[Dataset entries]
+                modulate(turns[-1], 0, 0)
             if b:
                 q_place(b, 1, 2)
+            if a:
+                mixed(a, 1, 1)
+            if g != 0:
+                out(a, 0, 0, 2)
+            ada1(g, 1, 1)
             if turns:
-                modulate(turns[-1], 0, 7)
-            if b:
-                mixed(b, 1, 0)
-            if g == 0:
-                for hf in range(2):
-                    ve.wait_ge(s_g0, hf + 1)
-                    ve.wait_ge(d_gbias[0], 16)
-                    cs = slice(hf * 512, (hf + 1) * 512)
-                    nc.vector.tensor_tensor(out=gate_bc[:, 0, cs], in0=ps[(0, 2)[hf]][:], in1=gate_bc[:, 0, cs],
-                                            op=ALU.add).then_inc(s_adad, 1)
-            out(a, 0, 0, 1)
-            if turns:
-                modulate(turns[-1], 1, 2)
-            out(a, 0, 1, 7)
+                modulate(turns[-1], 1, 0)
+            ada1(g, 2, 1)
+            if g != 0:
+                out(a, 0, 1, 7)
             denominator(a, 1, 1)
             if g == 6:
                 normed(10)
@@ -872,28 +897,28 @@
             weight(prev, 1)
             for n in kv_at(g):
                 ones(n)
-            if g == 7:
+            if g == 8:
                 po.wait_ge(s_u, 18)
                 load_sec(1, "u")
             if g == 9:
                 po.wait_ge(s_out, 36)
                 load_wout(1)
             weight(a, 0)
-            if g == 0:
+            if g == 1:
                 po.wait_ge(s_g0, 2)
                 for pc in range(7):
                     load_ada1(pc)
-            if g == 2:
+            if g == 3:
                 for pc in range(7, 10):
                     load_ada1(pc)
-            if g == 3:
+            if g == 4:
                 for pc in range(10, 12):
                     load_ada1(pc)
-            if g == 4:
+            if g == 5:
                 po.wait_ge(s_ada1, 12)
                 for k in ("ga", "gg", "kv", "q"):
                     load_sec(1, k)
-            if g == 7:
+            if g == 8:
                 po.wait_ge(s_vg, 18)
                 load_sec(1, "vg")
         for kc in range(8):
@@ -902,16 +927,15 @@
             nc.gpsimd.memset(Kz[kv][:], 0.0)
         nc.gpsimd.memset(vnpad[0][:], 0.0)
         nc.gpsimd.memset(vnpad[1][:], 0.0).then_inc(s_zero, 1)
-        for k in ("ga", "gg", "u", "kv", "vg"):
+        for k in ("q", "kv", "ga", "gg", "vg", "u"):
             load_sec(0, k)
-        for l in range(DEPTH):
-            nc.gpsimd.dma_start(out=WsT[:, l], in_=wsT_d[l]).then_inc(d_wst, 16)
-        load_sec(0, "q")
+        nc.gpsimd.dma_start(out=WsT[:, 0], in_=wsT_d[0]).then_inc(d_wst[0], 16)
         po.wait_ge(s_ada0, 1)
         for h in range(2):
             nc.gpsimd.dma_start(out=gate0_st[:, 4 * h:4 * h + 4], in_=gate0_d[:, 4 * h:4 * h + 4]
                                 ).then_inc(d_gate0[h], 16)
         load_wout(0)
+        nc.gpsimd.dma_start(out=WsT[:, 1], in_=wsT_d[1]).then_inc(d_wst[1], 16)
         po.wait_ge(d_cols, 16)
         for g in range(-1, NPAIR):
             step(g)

ABOUT THIS EXERCISE
Look above for every line with the word "turns" and copy it.

TASK RESPONSE
+                modulate(turns[-1], 0, 0)
             if turns:
-                modulate(turns[-1], 0, 7)
-            if turns:
-                modulate(turns[-1], 1, 2)
+                modulate(turns[-1], 1, 0)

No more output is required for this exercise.